═══ AVAILABLE DATA ═══
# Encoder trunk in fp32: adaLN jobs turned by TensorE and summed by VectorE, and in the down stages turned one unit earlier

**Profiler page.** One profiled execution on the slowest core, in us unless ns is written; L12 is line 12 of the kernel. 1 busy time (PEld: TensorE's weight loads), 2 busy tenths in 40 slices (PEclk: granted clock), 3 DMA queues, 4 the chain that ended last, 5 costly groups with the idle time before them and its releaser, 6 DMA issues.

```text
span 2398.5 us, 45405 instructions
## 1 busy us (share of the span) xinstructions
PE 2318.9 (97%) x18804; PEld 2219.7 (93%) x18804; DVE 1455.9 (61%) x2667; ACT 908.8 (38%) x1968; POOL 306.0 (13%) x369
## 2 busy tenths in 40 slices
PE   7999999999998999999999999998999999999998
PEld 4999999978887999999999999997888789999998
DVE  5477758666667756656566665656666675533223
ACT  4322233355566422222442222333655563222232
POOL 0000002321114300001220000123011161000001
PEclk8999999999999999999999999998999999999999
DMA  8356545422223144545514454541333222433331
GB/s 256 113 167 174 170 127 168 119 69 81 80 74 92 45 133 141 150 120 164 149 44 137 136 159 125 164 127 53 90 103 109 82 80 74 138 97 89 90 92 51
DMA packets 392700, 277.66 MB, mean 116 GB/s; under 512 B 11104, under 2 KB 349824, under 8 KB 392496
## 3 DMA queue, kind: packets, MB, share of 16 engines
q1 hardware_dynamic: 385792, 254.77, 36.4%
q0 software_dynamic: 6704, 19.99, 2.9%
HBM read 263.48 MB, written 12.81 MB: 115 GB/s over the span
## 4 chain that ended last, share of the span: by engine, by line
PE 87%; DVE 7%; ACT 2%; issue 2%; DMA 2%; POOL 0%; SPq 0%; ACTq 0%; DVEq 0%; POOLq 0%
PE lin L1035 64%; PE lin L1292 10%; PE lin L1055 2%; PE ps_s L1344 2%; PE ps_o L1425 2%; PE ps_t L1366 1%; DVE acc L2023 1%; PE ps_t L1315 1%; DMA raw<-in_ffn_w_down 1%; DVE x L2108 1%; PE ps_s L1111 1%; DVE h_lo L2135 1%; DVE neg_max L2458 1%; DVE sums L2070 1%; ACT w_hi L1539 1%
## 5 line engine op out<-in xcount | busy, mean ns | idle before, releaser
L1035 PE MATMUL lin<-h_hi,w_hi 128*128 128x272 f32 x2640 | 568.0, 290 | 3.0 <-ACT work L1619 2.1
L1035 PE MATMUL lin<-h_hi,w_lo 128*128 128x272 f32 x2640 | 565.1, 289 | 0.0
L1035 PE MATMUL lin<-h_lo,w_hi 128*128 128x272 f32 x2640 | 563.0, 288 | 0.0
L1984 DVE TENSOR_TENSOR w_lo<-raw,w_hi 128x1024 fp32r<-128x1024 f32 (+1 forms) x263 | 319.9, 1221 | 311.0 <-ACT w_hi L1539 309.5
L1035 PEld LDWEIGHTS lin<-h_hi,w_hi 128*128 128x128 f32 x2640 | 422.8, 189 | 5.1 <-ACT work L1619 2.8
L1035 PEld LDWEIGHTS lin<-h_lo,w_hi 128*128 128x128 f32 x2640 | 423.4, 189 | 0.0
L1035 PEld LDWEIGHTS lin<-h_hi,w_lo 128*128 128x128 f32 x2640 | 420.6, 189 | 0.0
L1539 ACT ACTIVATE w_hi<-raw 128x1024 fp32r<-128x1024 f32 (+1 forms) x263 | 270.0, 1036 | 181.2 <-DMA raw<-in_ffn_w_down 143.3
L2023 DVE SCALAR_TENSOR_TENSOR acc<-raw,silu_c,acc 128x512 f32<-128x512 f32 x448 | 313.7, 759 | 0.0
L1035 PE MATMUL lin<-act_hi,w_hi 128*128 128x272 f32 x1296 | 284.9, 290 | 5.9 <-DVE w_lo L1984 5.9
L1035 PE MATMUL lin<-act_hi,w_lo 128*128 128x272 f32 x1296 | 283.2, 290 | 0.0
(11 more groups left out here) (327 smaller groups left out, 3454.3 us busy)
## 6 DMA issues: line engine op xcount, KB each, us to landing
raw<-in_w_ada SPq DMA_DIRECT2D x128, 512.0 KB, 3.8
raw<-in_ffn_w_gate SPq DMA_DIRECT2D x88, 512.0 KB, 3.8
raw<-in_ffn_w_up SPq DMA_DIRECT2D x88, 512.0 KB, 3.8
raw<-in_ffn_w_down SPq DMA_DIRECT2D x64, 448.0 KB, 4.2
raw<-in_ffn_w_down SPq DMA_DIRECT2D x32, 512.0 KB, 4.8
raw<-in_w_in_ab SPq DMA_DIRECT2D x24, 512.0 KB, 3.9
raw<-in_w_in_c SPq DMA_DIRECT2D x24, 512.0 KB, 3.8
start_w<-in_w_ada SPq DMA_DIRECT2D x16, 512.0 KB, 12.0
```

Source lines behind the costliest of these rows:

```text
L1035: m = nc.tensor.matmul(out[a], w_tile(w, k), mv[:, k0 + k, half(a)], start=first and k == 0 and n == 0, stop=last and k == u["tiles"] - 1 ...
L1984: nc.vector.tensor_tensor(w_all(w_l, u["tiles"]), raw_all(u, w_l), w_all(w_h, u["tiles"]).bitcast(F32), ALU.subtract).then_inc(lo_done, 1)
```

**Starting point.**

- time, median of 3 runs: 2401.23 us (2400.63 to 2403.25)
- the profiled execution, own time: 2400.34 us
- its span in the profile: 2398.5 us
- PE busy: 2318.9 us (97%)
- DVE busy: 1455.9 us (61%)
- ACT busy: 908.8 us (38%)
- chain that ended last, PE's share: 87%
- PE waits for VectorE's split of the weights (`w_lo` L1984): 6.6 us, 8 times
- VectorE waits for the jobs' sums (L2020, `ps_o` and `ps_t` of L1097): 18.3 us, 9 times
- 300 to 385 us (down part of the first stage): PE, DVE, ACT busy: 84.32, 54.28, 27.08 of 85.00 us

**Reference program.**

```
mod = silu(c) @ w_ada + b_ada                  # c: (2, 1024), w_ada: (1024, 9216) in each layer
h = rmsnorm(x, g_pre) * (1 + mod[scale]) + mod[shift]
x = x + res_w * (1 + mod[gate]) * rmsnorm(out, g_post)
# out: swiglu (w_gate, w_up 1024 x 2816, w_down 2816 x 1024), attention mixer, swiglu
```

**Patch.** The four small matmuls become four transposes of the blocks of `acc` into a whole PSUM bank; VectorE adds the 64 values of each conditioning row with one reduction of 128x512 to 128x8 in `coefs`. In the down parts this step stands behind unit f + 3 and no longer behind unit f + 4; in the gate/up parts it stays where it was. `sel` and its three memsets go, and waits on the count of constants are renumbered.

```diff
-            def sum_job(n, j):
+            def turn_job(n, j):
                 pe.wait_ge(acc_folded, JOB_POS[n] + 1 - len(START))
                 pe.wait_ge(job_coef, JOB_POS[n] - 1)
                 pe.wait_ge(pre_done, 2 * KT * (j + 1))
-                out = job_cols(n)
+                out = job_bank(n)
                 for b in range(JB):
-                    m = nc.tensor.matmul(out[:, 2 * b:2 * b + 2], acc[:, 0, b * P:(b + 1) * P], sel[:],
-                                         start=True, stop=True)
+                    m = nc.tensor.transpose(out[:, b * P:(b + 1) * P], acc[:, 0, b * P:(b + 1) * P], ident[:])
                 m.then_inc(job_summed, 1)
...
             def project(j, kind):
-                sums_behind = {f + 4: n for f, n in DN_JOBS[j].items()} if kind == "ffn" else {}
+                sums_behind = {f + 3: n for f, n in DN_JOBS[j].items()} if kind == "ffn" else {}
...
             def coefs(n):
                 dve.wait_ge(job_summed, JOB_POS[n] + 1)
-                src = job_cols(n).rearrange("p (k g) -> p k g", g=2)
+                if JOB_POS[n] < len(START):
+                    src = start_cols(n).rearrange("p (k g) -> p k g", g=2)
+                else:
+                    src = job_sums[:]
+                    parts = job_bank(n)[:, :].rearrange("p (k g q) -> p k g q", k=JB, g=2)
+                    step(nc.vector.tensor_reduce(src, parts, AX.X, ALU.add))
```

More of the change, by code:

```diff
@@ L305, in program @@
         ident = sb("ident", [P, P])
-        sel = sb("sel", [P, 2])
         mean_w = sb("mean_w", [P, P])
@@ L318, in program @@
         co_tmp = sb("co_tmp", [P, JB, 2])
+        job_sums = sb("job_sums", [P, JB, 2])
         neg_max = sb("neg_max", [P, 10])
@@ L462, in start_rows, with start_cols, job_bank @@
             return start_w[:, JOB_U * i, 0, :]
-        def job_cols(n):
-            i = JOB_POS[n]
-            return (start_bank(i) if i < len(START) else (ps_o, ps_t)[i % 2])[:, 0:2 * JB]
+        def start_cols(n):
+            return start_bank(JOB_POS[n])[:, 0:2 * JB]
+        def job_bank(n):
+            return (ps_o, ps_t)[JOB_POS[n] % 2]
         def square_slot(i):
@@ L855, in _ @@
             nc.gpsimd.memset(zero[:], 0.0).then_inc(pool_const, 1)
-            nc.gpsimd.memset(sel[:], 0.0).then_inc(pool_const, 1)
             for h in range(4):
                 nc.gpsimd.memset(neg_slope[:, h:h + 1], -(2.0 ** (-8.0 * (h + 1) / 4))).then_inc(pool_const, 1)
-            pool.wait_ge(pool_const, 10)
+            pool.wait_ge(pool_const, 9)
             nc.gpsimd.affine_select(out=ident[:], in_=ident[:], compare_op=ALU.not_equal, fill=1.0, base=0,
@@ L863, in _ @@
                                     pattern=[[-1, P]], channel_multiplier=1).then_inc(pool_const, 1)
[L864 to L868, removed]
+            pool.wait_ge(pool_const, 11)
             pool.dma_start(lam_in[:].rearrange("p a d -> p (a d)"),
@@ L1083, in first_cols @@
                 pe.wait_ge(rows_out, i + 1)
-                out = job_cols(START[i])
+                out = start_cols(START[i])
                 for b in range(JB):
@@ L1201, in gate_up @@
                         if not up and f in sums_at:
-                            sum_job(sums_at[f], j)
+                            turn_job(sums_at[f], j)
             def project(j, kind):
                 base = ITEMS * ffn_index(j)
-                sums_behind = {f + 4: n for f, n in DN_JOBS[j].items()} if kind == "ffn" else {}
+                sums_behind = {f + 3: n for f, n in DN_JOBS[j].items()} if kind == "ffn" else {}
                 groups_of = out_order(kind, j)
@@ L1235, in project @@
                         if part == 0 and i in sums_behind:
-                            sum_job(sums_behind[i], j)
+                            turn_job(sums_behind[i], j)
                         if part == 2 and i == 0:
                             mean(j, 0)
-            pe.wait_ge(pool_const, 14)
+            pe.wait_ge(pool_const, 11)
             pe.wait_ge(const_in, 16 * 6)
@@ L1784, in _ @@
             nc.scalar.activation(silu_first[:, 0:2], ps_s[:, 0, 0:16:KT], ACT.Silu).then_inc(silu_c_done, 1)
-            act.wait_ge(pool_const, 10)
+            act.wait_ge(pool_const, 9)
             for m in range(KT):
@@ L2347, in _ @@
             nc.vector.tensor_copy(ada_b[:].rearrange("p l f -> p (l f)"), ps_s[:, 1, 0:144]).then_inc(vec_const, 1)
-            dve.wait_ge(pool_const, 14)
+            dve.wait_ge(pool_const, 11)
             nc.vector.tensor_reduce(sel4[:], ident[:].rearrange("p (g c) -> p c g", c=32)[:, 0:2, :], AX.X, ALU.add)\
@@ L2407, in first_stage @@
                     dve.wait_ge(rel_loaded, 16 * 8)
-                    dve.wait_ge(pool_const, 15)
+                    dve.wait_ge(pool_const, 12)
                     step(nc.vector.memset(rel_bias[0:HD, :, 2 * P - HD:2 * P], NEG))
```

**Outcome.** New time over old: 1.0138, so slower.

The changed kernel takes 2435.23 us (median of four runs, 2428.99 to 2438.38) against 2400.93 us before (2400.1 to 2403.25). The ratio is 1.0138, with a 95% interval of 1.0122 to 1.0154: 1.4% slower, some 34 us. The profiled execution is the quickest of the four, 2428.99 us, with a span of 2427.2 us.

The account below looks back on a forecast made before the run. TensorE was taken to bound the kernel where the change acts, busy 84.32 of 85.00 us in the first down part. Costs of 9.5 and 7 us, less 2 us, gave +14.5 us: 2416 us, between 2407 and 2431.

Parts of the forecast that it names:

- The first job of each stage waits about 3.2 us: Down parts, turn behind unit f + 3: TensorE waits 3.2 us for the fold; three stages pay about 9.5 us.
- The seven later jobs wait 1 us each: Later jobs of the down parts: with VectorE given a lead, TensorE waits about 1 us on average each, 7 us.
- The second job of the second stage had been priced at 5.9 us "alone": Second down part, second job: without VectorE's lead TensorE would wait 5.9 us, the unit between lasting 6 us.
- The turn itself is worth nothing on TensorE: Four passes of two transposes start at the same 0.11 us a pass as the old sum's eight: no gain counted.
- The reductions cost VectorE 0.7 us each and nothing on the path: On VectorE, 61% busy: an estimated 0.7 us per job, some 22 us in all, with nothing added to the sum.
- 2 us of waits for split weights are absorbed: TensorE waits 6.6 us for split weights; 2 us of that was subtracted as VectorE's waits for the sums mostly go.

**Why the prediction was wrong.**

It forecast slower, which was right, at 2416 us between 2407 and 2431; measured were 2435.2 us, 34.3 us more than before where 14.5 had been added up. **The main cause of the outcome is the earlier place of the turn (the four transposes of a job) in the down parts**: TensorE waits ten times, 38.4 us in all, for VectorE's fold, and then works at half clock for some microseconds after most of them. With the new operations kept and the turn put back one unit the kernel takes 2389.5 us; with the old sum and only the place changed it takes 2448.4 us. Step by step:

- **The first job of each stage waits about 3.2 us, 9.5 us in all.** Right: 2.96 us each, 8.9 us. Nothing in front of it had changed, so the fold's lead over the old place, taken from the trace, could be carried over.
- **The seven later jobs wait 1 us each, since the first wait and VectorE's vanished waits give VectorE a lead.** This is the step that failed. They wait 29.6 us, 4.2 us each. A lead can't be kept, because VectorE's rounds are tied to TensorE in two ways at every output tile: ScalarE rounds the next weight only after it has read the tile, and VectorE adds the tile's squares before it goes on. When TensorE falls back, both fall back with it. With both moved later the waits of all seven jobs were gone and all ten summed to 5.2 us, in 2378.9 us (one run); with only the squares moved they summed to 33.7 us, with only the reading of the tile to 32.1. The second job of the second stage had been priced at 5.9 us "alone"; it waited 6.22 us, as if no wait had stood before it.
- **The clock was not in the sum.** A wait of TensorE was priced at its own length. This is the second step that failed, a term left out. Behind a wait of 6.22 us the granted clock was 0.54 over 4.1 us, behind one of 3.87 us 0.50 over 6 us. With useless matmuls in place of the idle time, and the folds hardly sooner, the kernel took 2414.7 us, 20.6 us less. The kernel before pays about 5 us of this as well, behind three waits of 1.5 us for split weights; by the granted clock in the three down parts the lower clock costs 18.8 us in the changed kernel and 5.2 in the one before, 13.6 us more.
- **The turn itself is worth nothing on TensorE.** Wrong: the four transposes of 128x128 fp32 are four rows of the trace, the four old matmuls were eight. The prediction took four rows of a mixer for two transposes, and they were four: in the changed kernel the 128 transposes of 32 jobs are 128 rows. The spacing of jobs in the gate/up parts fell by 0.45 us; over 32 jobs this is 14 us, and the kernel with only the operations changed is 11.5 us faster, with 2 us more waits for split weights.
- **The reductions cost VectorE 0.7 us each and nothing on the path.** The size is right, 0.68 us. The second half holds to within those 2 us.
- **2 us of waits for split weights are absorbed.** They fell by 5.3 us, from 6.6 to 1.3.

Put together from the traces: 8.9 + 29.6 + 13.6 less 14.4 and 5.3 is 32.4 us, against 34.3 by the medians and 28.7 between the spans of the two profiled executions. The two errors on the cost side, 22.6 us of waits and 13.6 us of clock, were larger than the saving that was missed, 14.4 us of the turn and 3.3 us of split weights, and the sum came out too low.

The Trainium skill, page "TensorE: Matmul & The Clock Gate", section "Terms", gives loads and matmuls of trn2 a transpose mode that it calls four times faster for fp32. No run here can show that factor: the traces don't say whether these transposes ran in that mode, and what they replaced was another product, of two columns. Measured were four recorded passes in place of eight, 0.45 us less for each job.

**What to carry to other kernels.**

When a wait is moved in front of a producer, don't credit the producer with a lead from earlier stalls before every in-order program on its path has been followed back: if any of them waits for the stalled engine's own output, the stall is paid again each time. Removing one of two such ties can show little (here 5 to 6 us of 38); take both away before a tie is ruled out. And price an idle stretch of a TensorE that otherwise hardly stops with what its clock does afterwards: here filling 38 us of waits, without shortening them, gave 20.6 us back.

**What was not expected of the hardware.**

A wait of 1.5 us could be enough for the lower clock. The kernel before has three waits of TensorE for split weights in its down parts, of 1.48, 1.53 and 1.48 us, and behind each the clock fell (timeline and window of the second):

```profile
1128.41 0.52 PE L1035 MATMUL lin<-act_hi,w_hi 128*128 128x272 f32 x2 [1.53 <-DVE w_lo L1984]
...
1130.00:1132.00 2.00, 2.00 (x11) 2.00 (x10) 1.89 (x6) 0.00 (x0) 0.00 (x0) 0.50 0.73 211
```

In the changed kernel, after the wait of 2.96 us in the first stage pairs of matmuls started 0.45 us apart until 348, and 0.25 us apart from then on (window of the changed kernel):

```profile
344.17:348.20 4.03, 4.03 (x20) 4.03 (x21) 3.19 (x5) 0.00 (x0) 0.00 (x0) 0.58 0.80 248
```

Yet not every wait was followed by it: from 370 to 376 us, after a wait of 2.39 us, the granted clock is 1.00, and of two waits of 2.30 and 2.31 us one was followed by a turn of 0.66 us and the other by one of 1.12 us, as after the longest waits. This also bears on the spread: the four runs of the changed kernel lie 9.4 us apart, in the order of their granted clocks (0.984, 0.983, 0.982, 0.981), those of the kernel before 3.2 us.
═══
- PROBLEM: Could you please give the number of lines in the data above that contain the word "split"? Only the number is needed.

- TASK ANSWER: 7